Using "become" as the search string, find the matching lines below and copy them.

§ §

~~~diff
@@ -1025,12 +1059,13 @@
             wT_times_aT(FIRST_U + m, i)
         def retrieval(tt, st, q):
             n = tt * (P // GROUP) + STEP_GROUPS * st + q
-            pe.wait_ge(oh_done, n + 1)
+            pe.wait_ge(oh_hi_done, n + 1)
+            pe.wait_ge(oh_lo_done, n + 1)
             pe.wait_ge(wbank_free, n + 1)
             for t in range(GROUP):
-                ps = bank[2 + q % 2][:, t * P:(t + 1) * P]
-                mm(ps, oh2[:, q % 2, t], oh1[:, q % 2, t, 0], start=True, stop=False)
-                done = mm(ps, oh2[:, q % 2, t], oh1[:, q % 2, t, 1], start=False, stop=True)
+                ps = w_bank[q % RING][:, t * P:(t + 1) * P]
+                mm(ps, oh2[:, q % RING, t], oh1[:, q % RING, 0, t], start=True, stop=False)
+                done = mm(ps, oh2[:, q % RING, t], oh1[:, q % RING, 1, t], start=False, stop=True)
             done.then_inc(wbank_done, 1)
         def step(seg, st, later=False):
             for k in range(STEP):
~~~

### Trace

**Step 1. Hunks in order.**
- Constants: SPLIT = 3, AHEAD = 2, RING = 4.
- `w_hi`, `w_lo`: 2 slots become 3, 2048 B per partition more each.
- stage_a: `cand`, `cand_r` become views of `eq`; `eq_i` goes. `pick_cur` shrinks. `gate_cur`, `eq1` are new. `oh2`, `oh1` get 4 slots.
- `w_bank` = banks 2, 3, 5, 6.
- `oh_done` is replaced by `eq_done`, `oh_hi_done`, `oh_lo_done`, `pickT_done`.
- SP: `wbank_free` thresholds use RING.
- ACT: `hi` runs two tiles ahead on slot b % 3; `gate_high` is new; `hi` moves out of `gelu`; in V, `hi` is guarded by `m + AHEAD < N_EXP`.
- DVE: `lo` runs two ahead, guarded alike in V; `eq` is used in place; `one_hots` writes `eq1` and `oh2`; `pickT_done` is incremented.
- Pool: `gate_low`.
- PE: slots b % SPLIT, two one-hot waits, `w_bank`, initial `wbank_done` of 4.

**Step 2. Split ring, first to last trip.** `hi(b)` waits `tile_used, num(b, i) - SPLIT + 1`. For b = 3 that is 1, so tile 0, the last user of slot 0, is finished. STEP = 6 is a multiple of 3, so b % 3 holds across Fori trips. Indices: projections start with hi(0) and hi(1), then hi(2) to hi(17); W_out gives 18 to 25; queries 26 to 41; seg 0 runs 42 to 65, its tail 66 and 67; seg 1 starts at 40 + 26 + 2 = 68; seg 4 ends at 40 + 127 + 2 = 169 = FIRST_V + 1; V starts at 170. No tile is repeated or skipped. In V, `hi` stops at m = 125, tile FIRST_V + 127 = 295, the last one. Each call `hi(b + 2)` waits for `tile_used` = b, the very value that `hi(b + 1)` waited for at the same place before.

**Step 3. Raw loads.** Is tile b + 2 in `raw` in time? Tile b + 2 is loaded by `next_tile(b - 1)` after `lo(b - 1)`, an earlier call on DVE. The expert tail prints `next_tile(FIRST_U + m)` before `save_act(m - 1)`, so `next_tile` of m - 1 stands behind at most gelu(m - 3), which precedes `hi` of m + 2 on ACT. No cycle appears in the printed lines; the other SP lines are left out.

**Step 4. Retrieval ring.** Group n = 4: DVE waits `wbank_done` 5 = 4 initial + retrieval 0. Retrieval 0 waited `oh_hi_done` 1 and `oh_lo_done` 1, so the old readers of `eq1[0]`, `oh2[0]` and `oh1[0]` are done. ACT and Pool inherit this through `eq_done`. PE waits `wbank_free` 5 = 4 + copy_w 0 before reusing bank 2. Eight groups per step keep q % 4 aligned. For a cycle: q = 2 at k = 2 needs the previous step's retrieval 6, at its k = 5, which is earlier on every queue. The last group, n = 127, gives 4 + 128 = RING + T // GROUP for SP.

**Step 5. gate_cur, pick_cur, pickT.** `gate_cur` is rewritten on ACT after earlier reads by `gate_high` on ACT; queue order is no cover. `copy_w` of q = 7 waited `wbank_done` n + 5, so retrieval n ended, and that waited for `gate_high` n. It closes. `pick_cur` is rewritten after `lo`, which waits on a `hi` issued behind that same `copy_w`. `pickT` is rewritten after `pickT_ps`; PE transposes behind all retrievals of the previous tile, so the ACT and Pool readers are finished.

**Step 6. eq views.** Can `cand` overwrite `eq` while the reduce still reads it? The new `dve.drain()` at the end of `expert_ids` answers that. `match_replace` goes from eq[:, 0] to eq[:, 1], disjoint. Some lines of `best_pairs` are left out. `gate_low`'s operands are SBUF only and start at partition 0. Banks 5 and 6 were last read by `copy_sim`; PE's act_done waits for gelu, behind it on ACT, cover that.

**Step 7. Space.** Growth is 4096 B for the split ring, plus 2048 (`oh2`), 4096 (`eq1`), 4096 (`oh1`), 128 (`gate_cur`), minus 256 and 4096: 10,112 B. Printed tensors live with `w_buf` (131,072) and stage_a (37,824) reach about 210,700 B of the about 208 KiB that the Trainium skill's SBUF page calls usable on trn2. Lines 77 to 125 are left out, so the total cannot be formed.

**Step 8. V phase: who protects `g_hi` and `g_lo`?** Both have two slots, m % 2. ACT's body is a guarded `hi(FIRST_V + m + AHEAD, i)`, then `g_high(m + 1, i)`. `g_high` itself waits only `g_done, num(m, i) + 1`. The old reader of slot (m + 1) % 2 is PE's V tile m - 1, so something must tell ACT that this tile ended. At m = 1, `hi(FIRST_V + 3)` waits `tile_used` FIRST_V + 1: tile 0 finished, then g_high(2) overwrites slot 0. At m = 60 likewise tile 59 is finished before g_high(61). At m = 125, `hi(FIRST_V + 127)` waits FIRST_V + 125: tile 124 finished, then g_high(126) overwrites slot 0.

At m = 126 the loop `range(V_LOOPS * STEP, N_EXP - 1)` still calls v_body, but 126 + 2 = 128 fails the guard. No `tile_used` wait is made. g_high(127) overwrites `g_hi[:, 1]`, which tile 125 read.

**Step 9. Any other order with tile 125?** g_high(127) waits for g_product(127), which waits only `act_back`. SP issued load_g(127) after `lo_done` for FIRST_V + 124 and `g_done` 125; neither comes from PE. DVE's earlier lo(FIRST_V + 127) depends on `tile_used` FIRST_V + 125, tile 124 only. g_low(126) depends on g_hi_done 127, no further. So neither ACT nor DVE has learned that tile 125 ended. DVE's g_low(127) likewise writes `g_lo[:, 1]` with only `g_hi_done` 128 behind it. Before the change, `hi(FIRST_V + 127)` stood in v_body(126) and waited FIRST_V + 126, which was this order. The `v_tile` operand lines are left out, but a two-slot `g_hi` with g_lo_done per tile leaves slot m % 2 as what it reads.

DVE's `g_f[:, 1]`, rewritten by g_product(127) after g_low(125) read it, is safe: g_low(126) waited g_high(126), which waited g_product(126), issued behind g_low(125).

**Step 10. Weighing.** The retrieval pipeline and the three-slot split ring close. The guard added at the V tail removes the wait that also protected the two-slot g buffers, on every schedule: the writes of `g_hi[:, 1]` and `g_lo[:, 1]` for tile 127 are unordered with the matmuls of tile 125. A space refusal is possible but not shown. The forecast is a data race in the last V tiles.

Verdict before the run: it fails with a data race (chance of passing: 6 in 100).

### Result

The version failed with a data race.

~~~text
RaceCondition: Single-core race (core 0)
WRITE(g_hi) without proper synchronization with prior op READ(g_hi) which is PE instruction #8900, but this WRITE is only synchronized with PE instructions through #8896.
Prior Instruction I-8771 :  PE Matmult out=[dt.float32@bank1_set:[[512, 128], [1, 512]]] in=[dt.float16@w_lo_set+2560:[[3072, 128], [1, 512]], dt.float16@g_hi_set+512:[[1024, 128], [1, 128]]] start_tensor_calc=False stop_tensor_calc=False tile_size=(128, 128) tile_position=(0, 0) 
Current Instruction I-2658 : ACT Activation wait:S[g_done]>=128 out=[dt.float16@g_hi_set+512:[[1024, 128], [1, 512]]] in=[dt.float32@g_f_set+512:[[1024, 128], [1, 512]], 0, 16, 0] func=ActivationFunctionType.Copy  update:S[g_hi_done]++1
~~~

§ §

# Exercise output
- `w_hi`, `w_lo`: 2 slots become 3, 2048 B per partition more each.
- stage_a: `cand`, `cand_r` become views of `eq`; `eq_i` goes. `pick_cur` shrinks. `gate_cur`, `eq1` are new. `oh2`, `oh1` get 4 slots.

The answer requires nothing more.